> **Stored records**:
▼
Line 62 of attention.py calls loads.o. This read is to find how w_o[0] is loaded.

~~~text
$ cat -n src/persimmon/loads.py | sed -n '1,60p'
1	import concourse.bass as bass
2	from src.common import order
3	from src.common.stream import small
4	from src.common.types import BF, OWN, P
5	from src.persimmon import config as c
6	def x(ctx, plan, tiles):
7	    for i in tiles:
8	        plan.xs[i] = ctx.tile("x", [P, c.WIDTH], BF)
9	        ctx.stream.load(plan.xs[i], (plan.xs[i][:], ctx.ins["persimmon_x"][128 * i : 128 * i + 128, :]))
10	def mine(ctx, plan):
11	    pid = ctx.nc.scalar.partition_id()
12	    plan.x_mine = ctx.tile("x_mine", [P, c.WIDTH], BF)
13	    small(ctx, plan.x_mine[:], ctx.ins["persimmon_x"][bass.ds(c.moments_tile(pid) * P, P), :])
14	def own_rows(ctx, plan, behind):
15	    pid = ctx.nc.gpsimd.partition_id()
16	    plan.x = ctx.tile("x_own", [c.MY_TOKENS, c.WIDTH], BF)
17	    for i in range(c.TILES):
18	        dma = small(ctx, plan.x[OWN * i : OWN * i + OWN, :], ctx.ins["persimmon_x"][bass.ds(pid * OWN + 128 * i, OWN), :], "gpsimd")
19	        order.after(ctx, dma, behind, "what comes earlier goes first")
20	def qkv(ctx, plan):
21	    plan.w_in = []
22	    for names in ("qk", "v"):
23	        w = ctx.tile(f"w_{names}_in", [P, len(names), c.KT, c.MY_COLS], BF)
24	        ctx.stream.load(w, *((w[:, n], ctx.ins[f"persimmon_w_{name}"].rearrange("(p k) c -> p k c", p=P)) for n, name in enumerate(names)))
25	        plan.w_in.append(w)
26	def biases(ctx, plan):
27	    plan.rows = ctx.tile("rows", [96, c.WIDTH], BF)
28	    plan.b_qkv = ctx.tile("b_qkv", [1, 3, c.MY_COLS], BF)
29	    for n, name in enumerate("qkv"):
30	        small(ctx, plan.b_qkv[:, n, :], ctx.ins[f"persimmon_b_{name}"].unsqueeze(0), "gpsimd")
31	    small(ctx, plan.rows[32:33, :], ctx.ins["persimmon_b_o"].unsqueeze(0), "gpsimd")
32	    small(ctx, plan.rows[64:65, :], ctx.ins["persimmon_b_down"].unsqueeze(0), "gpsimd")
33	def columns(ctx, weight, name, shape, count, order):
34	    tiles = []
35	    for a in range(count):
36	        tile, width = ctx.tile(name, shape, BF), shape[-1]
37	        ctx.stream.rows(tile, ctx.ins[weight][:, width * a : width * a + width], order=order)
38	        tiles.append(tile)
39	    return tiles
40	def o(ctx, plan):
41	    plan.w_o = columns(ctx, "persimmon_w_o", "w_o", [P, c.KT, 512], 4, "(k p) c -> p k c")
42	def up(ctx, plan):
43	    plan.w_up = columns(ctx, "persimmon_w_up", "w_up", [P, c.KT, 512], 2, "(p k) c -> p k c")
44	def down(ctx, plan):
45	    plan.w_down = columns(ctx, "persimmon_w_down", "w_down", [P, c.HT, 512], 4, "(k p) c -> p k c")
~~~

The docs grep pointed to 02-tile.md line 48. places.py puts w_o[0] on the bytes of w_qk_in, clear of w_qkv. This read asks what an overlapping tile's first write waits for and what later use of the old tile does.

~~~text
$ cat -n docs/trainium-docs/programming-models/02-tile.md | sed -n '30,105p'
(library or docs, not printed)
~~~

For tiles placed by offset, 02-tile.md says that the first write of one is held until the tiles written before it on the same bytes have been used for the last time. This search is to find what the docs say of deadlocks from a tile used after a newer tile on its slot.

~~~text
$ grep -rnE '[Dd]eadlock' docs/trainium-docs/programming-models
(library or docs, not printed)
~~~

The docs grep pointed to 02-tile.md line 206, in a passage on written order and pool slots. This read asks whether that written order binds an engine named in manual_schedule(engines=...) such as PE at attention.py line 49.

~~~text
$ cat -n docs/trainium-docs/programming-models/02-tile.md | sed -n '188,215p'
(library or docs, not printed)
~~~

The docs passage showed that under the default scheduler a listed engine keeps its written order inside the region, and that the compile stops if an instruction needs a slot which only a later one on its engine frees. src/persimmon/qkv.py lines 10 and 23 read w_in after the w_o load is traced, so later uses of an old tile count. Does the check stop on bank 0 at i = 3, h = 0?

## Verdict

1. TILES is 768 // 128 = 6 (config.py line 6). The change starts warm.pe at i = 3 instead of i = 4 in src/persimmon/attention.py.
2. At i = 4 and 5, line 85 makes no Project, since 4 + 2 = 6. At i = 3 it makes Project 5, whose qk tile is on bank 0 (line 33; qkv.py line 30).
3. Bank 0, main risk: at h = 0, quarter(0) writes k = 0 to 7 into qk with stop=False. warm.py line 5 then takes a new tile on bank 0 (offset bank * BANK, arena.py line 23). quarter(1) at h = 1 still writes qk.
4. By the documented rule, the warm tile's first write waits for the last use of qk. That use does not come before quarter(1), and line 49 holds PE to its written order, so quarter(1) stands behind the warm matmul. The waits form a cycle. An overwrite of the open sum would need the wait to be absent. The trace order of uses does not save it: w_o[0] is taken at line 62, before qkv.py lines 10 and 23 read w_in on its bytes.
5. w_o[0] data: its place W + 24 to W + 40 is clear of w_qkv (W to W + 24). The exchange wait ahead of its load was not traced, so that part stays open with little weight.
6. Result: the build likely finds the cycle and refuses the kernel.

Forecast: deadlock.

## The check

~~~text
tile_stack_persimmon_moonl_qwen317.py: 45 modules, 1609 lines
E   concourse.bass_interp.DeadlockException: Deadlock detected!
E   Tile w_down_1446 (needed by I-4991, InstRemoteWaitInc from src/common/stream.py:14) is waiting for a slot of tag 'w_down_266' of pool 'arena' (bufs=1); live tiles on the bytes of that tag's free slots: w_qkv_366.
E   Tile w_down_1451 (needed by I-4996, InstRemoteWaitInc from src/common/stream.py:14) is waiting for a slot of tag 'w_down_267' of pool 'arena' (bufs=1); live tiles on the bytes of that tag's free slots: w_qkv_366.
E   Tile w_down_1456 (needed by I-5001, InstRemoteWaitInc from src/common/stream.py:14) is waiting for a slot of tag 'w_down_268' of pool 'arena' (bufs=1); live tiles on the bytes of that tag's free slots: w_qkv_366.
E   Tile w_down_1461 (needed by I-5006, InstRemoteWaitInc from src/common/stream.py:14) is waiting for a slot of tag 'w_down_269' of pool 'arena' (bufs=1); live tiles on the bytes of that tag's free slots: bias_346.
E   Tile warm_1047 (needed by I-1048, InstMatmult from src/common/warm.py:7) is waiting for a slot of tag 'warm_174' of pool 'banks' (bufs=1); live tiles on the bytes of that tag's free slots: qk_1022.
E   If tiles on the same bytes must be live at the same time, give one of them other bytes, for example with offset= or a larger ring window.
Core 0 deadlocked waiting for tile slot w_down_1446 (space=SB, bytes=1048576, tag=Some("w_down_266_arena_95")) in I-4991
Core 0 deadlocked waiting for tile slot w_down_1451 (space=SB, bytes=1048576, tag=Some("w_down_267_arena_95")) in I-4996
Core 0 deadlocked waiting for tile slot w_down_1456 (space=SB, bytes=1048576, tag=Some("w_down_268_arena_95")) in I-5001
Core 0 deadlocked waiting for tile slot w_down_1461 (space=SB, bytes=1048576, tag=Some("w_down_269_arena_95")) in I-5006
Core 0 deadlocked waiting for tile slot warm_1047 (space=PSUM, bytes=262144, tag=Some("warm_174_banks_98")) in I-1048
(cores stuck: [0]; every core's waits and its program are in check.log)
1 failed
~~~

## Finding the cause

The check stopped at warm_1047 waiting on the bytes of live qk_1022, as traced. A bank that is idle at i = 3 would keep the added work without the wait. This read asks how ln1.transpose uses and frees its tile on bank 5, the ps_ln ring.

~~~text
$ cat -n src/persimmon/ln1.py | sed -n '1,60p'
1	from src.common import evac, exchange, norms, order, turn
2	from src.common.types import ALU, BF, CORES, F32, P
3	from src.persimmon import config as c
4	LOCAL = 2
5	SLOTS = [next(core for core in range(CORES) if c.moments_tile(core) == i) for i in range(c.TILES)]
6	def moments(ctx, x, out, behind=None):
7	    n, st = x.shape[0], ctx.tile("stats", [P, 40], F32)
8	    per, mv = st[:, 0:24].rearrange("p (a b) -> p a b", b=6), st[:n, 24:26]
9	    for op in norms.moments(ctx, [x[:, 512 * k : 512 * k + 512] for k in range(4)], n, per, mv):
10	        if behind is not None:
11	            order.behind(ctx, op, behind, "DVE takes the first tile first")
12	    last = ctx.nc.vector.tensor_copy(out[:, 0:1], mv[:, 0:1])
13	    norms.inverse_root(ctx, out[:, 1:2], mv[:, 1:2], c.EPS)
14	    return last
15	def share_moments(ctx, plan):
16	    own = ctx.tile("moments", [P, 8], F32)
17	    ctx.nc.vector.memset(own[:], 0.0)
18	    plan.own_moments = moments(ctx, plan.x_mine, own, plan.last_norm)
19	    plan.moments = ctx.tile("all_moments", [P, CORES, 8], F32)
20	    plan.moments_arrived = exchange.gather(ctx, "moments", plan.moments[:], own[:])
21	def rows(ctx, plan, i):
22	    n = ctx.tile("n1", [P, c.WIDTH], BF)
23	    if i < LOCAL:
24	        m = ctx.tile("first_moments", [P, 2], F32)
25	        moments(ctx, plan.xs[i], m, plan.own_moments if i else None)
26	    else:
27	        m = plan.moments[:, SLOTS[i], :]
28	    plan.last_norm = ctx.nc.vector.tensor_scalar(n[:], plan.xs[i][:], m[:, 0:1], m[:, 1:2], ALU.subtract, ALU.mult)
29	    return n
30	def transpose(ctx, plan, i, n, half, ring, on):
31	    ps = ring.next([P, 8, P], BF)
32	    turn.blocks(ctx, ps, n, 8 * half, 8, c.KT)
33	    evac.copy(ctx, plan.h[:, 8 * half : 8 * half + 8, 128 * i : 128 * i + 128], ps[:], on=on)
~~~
▲
> **TASK GOAL**: Say how many of the lines above include the word "return", giving the figure alone.

> **RESPONSE TO THIS TASK**: 3